### [Records]

┄┄┄┄┄┄

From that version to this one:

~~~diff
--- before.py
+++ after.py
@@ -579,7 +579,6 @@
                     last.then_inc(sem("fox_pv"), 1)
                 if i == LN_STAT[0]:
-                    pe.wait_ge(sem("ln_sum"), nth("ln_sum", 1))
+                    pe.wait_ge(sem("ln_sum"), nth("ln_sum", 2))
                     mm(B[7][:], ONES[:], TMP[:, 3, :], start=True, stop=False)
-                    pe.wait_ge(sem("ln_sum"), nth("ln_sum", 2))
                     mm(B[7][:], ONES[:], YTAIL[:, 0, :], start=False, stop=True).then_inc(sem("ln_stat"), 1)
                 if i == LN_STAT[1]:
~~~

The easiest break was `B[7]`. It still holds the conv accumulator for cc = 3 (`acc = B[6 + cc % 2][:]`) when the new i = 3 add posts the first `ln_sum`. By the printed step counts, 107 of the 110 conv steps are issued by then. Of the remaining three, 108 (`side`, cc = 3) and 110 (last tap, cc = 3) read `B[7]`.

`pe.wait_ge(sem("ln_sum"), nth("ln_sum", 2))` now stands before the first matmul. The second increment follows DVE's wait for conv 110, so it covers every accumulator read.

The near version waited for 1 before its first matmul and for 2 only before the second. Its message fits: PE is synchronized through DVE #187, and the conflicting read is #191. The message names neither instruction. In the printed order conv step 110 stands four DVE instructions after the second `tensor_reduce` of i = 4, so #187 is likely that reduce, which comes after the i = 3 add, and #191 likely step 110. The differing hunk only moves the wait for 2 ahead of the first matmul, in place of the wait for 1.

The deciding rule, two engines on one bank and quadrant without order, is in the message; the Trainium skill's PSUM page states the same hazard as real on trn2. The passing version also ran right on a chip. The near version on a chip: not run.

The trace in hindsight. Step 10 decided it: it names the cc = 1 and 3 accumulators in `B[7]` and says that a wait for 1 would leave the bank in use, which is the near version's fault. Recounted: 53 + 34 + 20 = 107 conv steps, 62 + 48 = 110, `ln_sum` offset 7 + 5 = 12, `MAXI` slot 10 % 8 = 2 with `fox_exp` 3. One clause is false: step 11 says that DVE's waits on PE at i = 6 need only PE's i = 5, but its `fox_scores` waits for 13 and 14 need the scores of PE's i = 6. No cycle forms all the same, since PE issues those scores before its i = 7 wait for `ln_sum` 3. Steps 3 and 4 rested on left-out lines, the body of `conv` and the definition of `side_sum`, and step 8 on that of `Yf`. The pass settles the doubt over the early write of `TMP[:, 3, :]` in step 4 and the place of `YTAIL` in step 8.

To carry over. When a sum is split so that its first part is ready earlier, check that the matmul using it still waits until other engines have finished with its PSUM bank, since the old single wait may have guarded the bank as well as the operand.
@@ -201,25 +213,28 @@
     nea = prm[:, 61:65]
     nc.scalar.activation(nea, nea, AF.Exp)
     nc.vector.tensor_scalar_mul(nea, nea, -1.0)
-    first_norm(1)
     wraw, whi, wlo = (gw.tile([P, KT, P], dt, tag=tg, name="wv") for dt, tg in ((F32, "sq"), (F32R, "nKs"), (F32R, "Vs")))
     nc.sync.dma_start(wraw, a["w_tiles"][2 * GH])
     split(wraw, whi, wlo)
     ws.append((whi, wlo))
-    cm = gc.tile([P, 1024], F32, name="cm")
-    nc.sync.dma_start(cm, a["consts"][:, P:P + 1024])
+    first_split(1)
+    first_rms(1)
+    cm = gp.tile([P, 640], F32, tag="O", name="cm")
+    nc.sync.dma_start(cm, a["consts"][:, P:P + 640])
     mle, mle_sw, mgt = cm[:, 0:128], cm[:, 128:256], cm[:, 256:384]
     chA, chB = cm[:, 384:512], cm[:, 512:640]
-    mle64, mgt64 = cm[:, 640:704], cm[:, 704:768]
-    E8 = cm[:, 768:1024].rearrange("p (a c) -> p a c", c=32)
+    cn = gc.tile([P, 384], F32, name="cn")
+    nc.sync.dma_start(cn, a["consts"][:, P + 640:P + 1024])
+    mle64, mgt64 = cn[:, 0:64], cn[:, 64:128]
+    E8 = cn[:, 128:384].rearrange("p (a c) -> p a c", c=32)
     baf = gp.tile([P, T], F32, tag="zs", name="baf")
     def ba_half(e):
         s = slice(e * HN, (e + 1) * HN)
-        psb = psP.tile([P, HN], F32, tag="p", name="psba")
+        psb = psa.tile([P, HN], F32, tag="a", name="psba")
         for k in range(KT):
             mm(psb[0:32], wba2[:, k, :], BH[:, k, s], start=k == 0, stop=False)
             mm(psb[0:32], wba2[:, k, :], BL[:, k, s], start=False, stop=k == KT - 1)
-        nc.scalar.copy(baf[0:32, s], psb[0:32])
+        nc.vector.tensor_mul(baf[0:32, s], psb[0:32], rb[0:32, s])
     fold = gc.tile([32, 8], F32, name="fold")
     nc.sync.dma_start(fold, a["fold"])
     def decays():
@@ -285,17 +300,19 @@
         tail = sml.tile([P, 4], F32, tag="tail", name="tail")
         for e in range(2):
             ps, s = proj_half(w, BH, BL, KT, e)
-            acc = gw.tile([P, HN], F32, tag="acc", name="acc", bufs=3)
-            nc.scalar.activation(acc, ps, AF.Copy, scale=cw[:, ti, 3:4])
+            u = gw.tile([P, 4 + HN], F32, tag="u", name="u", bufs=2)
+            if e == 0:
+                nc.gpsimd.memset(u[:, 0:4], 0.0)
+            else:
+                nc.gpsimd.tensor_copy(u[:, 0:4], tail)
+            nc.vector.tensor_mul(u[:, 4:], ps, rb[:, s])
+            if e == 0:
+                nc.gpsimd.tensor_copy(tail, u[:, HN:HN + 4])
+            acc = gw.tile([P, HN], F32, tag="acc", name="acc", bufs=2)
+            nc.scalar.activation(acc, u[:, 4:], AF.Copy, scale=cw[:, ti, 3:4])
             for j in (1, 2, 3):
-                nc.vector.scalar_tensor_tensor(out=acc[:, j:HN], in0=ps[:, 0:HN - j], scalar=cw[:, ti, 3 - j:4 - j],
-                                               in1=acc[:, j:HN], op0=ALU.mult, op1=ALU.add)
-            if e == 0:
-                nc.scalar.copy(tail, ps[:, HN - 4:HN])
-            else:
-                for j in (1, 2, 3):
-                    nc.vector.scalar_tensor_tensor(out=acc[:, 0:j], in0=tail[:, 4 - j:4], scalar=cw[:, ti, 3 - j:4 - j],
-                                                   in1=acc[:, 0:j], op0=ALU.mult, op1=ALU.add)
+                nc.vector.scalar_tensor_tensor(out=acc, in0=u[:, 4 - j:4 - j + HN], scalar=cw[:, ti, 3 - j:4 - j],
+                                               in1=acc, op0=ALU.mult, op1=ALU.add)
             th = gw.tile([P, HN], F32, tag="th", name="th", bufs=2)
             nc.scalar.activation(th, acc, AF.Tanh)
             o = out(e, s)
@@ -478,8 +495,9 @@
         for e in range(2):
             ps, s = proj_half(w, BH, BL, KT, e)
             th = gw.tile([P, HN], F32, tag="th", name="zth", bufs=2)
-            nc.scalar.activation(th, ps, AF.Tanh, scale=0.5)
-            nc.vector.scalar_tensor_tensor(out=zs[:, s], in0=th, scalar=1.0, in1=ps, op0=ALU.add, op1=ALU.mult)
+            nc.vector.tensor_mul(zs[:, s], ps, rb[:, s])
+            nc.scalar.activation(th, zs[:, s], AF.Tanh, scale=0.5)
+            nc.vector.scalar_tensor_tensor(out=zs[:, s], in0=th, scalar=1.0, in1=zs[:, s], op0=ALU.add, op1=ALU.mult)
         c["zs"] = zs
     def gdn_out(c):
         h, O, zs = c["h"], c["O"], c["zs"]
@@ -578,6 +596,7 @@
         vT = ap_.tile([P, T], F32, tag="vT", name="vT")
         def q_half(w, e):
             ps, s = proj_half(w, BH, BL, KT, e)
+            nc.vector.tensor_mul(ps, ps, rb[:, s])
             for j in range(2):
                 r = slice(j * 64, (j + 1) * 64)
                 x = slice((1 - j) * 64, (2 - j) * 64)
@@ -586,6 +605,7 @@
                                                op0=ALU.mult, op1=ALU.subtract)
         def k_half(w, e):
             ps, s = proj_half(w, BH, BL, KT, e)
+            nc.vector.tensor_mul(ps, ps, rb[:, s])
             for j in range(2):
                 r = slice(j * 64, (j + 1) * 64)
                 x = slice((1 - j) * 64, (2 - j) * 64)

┄┄┄┄┄┄

### [Action item]
The lines to extract from the data above begin with the line containing "split(wraw, whi, wlo)" and end with the line containing "0:64], cn[:, 64:128]". Extract them exactly, including both.

### [Written answer]
     split(wraw, whi, wlo)
     ws.append((whi, wlo))
-    cm = gc.tile([P, 1024], F32, name="cm")
-    nc.sync.dma_start(cm, a["consts"][:, P:P + 1024])
+    first_split(1)
+    first_rms(1)
+    cm = gp.tile([P, 640], F32, tag="O", name="cm")
+    nc.sync.dma_start(cm, a["consts"][:, P:P + 640])
     mle, mle_sw, mgt = cm[:, 0:128], cm[:, 128:256], cm[:, 256:384]
     chA, chB = cm[:, 384:512], cm[:, 512:640]
-    mle64, mgt64 = cm[:, 640:704], cm[:, 704:768]
-    E8 = cm[:, 768:1024].rearrange("p (a c) -> p a c", c=32)
+    cn = gc.tile([P, 384], F32, name="cn")
+    nc.sync.dma_start(cn, a["consts"][:, P + 640:P + 1024])
+    mle64, mgt64 = cn[:, 0:64], cn[:, 64:128]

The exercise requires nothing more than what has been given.